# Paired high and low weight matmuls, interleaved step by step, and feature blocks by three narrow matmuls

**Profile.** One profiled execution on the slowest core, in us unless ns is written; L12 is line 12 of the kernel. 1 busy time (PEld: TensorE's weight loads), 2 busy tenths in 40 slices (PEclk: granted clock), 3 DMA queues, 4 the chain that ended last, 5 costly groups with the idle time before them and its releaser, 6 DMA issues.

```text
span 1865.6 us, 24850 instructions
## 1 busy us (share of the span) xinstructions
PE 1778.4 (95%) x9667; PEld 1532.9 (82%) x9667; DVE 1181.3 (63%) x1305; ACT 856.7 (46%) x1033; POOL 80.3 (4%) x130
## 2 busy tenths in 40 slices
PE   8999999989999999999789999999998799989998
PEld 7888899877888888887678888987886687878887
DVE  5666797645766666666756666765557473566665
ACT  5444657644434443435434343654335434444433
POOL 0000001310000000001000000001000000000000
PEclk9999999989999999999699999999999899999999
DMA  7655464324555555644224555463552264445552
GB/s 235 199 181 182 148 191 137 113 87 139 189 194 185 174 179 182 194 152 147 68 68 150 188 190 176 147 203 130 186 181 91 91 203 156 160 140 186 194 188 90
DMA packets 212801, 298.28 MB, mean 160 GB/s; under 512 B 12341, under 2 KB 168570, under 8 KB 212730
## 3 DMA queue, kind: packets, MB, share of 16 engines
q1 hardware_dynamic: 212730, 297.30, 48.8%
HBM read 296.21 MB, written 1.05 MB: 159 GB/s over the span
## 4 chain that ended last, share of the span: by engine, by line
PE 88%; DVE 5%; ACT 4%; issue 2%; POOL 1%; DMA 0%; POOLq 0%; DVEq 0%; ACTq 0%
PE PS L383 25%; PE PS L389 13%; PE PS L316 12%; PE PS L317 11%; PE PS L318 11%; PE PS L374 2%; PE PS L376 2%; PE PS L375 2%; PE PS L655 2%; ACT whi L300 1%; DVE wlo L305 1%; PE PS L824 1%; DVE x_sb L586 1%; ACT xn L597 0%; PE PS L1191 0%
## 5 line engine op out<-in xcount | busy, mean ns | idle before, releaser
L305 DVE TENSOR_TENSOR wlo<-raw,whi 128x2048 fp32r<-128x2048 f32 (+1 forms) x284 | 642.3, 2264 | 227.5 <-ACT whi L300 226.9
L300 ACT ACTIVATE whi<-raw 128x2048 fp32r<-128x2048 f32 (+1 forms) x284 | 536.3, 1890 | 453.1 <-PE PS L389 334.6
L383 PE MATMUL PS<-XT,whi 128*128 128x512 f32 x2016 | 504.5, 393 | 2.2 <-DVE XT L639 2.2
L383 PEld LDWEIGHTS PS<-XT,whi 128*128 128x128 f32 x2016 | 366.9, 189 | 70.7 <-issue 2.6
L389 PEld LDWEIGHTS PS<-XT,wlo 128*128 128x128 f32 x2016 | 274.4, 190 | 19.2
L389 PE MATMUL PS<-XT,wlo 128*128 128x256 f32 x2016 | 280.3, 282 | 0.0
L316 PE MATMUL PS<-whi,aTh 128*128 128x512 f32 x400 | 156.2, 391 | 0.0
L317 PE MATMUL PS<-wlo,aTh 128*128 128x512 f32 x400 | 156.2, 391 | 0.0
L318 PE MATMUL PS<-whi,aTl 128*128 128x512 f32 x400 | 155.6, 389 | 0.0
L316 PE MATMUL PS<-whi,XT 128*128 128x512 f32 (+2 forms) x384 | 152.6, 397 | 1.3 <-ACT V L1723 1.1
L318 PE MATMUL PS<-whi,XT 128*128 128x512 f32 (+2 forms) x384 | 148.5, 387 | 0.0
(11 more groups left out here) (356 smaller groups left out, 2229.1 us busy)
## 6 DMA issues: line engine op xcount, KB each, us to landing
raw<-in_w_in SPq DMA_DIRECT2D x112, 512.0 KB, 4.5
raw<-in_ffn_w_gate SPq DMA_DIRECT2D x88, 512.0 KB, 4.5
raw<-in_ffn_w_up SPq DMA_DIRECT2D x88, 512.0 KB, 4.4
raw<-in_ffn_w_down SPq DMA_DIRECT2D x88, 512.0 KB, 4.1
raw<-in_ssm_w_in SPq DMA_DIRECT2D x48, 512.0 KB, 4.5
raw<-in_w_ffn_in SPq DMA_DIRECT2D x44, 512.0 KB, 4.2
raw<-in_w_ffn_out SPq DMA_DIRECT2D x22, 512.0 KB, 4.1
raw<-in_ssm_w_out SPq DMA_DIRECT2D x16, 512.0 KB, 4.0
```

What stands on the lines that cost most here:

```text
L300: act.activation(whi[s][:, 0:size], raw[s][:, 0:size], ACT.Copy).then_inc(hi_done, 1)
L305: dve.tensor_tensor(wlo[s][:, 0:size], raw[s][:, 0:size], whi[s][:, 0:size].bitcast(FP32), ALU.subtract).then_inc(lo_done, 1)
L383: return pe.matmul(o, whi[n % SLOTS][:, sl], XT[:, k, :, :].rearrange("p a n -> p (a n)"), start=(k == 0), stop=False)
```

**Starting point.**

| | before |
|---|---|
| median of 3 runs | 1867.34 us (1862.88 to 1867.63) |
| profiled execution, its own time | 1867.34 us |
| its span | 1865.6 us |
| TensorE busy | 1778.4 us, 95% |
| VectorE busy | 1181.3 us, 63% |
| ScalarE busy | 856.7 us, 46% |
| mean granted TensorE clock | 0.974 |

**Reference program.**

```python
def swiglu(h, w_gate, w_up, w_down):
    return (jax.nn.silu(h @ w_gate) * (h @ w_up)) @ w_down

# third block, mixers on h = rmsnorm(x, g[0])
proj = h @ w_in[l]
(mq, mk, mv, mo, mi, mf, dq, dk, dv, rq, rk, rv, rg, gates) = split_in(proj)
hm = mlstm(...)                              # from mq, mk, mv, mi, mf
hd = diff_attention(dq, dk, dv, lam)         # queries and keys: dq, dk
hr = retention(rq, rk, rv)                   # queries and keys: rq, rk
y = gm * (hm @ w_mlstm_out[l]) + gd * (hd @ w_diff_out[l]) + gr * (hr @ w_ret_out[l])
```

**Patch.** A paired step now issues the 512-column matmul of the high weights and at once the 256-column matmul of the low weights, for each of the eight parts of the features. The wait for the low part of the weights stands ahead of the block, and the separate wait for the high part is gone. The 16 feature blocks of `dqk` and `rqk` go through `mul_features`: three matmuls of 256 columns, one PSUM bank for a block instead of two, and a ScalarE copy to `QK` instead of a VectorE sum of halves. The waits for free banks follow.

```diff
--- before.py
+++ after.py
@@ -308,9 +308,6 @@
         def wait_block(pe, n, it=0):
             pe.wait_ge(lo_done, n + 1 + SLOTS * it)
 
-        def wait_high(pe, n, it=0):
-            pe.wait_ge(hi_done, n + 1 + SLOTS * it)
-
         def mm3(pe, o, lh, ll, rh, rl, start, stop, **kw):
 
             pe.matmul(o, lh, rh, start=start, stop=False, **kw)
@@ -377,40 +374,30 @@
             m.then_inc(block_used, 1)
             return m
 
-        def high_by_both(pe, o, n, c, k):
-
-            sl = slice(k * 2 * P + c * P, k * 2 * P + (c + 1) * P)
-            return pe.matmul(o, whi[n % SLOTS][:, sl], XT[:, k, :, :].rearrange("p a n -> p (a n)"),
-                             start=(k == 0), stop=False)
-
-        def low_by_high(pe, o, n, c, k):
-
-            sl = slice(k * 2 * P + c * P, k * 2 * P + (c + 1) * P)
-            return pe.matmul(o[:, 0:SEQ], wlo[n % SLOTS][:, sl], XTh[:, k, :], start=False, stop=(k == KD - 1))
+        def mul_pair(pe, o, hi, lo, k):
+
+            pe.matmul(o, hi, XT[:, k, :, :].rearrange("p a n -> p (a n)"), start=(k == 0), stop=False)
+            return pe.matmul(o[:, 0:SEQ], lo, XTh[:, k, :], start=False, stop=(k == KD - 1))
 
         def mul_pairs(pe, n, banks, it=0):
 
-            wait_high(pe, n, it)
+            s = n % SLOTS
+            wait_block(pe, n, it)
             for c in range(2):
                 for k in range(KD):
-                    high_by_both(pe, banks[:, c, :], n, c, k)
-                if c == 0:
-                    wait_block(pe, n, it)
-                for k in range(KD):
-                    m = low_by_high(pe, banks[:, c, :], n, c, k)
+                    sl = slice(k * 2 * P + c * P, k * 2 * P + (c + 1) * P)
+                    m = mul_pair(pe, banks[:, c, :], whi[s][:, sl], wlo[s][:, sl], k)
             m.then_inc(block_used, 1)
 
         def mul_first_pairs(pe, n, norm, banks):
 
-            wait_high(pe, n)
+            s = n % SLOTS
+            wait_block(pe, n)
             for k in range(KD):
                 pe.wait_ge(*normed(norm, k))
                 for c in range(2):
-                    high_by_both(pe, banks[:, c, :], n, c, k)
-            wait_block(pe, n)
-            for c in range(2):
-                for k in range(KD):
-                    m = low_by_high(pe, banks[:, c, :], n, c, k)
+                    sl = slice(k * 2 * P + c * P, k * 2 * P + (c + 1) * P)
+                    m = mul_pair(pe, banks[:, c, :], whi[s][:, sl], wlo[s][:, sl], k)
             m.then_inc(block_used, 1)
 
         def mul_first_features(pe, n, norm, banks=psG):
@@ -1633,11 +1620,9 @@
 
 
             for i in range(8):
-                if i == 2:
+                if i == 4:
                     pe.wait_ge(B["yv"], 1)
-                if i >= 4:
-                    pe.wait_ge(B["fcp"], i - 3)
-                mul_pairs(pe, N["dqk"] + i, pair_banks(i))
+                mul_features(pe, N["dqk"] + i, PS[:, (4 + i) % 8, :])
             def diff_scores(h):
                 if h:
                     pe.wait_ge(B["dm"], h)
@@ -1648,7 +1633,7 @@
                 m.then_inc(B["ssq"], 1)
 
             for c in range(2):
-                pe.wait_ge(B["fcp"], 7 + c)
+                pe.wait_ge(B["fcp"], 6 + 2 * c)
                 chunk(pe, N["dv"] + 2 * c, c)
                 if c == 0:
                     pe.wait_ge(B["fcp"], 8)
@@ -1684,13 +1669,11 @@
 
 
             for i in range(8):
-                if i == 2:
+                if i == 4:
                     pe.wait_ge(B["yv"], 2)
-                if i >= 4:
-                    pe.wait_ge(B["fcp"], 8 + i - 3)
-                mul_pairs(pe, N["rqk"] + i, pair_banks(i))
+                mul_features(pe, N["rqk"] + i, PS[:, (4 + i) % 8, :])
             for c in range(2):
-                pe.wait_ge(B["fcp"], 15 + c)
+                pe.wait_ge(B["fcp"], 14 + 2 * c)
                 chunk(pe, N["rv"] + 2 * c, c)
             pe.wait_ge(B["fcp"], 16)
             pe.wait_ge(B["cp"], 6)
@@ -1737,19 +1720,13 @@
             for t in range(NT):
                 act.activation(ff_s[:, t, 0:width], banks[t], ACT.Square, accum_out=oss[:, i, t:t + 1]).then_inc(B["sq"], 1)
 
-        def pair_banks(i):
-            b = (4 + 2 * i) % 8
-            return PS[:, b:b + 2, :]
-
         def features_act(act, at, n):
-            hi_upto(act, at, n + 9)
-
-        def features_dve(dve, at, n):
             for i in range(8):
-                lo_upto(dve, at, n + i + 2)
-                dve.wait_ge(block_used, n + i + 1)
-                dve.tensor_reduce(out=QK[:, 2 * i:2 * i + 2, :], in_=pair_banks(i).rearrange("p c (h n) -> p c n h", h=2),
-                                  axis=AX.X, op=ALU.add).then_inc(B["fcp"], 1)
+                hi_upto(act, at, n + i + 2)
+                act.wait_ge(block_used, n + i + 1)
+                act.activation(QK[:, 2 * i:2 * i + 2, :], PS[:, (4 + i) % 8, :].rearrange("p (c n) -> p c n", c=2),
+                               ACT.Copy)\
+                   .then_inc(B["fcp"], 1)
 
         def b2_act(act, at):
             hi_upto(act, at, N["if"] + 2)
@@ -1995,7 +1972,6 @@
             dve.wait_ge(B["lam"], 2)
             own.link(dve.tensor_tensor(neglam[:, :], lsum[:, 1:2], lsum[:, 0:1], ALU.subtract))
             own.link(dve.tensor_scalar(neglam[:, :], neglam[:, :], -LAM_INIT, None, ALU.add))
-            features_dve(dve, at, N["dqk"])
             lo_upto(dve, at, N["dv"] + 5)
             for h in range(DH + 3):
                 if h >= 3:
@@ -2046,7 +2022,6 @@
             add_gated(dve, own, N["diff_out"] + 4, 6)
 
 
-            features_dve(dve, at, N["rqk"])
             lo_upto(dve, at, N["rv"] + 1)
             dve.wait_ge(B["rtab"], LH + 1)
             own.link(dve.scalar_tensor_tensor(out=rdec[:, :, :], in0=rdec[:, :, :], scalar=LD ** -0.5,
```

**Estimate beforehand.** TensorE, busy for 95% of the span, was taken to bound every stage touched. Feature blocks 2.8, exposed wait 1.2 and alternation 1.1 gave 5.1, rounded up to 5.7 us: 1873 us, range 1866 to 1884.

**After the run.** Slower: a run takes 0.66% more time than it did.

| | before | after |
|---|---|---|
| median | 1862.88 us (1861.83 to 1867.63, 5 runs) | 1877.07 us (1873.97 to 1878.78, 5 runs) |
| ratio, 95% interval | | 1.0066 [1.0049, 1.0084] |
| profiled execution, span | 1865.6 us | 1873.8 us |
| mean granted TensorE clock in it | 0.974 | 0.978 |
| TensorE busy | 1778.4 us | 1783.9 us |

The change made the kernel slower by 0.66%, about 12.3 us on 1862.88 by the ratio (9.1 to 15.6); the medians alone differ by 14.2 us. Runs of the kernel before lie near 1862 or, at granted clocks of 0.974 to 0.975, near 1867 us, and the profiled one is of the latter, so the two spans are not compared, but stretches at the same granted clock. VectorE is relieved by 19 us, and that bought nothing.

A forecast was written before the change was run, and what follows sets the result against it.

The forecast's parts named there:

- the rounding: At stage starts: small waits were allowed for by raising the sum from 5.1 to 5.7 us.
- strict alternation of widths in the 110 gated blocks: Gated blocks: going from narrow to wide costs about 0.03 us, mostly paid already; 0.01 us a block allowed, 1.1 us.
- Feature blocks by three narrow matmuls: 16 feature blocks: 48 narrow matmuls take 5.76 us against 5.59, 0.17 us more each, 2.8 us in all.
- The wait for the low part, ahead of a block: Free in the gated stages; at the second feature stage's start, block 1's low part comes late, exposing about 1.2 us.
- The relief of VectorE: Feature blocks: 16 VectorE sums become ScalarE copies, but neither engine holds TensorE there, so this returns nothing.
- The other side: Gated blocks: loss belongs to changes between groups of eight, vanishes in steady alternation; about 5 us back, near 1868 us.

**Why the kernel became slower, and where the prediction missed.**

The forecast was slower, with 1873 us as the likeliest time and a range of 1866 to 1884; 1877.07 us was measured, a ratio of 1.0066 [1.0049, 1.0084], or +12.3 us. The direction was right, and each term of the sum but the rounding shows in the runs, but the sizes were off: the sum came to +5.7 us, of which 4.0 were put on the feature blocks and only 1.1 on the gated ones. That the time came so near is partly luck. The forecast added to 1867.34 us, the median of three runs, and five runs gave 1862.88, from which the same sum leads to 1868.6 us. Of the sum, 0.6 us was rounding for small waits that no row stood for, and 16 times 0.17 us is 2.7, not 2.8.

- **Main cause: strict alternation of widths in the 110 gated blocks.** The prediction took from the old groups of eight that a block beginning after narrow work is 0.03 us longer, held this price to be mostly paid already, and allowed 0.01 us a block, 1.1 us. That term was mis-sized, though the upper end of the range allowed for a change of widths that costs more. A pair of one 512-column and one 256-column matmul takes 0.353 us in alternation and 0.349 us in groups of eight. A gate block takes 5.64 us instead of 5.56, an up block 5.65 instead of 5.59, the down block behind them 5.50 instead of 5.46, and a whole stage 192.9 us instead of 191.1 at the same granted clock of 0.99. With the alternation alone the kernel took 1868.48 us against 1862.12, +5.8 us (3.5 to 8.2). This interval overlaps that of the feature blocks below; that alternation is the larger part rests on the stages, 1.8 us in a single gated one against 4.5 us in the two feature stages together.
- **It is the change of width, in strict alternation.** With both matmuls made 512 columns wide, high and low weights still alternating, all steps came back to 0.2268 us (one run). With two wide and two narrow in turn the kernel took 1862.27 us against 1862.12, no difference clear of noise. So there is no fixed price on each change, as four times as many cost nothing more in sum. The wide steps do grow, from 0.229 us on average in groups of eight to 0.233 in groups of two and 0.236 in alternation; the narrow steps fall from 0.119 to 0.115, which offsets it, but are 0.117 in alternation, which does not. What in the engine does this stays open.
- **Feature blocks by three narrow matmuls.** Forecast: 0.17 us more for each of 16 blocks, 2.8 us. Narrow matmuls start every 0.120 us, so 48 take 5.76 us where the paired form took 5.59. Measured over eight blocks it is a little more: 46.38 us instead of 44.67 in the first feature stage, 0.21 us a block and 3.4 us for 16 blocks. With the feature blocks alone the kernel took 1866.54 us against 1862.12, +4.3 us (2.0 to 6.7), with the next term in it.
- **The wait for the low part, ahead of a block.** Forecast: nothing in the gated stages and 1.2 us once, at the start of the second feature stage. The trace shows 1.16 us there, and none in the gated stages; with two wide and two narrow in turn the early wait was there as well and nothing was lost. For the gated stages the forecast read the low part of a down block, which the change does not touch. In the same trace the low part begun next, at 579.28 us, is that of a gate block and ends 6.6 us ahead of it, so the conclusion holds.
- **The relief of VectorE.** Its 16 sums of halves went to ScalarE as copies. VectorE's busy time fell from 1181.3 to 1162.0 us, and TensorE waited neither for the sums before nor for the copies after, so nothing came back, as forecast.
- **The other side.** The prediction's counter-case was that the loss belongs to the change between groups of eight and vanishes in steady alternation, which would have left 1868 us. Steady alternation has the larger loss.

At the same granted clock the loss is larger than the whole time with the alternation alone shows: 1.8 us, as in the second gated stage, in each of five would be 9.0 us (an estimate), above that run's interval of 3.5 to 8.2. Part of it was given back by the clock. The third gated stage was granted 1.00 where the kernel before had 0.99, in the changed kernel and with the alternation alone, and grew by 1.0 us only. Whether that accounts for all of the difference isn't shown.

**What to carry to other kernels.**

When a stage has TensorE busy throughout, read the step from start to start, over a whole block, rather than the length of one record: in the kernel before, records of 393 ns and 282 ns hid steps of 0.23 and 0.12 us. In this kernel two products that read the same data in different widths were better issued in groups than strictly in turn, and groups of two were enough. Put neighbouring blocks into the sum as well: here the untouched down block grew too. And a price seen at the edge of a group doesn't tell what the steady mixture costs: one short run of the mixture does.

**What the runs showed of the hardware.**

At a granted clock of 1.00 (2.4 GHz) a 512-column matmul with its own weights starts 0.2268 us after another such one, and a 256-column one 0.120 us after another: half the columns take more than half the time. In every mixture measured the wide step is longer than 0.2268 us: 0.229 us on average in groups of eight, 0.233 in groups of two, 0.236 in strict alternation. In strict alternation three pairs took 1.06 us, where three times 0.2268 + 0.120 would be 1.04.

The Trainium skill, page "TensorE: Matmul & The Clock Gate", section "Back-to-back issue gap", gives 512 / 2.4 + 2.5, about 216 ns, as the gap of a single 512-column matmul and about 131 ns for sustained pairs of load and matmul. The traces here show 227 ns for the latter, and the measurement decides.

- - -

Your assignment: Collect every line from the records above that contains the word "stands".

Response for this exercise:
What stands on the lines that cost most here:
**Patch.** A paired step now issues the 512-column matmul of the high weights and at once the 256-column matmul of the low weights, for each of the eight parts of the features. The wait for the low part of the weights stands ahead of the block, and the separate wait for the high part is gone. The 16 feature blocks of `dqk` and `rqk` go through `mul_features`: three matmuls of 256 columns, one PSUM bank for a block instead of two, and a ScalarE copy to `QK` instead of a VectorE sum of halves. The waits for free banks follow.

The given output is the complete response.